==== RECORDS FOR THIS TASK
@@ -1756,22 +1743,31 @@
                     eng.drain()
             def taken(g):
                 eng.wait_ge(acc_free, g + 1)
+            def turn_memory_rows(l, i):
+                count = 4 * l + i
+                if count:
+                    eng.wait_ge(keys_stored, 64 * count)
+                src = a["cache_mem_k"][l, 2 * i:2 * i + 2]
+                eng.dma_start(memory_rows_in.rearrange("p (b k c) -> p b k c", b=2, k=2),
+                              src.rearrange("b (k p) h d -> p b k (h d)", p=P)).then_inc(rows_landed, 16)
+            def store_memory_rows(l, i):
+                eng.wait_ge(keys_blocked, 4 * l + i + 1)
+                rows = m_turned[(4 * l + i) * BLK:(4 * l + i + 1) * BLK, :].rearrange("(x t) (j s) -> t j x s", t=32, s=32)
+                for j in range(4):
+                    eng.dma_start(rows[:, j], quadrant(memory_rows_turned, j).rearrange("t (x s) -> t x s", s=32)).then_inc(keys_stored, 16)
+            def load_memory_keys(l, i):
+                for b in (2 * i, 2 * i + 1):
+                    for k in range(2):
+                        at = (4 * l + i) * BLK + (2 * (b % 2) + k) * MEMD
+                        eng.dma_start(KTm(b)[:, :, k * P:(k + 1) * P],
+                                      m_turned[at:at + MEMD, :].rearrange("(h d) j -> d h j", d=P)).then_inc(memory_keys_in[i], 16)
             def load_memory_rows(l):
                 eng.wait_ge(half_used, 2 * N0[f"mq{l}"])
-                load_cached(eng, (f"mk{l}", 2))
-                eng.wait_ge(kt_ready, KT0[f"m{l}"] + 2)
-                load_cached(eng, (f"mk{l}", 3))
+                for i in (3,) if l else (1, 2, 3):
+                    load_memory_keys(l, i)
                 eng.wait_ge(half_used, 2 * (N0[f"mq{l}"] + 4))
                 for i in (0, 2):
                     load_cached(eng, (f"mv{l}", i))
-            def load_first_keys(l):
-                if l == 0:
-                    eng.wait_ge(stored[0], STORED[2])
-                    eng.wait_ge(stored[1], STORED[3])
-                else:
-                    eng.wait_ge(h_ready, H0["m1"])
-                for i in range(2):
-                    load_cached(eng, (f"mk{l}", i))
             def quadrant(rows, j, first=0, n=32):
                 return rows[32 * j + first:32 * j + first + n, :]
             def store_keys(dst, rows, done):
========
* [PROBLEM DETAILS]:
Respond with the lines above, from the one that holds "return rows[32 *" to the end of the listing, each repeated exactly, and with no other material.

* [ANSWER TO THIS PROBLEM]:
                 return rows[32 * j + first:32 * j + first + n, :]
             def store_keys(dst, rows, done):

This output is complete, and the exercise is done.